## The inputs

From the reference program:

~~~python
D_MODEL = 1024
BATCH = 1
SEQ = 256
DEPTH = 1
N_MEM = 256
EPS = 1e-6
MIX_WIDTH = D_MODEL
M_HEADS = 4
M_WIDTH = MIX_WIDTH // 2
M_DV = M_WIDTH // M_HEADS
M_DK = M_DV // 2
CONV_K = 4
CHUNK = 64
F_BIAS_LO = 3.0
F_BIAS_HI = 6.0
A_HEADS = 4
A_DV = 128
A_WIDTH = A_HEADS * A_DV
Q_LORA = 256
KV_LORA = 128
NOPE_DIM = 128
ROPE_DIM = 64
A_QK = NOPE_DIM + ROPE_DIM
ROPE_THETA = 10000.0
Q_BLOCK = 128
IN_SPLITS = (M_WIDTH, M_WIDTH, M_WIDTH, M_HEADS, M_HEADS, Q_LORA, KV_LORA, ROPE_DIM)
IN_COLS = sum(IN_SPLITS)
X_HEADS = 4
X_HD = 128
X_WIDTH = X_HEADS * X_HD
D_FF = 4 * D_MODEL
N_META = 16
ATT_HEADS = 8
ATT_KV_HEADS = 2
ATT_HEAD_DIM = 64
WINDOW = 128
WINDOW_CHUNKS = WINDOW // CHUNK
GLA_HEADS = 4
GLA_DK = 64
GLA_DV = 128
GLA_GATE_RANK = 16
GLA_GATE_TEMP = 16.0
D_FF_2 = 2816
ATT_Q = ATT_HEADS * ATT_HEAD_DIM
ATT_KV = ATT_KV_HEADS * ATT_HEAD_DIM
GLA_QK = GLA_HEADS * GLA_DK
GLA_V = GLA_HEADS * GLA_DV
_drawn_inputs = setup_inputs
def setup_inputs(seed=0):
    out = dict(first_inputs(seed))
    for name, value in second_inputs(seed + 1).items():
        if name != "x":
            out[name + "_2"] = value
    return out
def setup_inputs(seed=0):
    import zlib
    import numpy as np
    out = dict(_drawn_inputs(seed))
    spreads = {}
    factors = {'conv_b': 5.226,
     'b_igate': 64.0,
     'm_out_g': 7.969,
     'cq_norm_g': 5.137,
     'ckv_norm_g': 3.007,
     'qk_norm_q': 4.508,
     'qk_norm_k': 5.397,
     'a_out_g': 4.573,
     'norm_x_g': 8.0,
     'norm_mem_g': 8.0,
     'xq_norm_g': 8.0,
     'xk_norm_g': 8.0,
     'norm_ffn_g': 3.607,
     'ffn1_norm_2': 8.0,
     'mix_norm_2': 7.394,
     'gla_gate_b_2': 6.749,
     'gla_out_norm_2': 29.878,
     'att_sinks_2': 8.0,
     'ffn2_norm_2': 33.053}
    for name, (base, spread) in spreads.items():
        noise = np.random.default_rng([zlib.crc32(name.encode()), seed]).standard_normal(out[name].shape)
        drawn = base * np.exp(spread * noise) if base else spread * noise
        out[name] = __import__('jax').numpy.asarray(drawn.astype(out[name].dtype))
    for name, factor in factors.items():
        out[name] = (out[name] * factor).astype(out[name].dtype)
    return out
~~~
* * *
— Exercise description —
For this task, copy exactly the line with "ATT_HEAD_DIM = 64" and the lines that come after it, stopping at the end of the material above.

— Reply to the exercise —
ATT_HEAD_DIM = 64
WINDOW = 128
WINDOW_CHUNKS = WINDOW // CHUNK
GLA_HEADS = 4
GLA_DK = 64
GLA_DV = 128
GLA_GATE_RANK = 16
GLA_GATE_TEMP = 16.0
D_FF_2 = 2816
ATT_Q = ATT_HEADS * ATT_HEAD_DIM
ATT_KV = ATT_KV_HEADS * ATT_HEAD_DIM
GLA_QK = GLA_HEADS * GLA_DK
GLA_V = GLA_HEADS * GLA_DV
_drawn_inputs = setup_inputs
def setup_inputs(seed=0):
    out = dict(first_inputs(seed))
    for name, value in second_inputs(seed + 1).items():
        if name != "x":
            out[name + "_2"] = value
    return out
def setup_inputs(seed=0):
    import zlib
    import numpy as np
    out = dict(_drawn_inputs(seed))
    spreads = {}
    factors = {'conv_b': 5.226,
     'b_igate': 64.0,
     'm_out_g': 7.969,
     'cq_norm_g': 5.137,
     'ckv_norm_g': 3.007,
     'qk_norm_q': 4.508,
     'qk_norm_k': 5.397,
     'a_out_g': 4.573,
     'norm_x_g': 8.0,
     'norm_mem_g': 8.0,
     'xq_norm_g': 8.0,
     'xk_norm_g': 8.0,
     'norm_ffn_g': 3.607,
     'ffn1_norm_2': 8.0,
     'mix_norm_2': 7.394,
     'gla_gate_b_2': 6.749,
     'gla_out_norm_2': 29.878,
     'att_sinks_2': 8.0,
     'ffn2_norm_2': 33.053}
    for name, (base, spread) in spreads.items():
        noise = np.random.default_rng([zlib.crc32(name.encode()), seed]).standard_normal(out[name].shape)
        drawn = base * np.exp(spread * noise) if base else spread * noise
        out[name] = __import__('jax').numpy.asarray(drawn.astype(out[name].dtype))
    for name, factor in factors.items():
        out[name] = (out[name] * factor).astype(out[name].dtype)
    return out
~~~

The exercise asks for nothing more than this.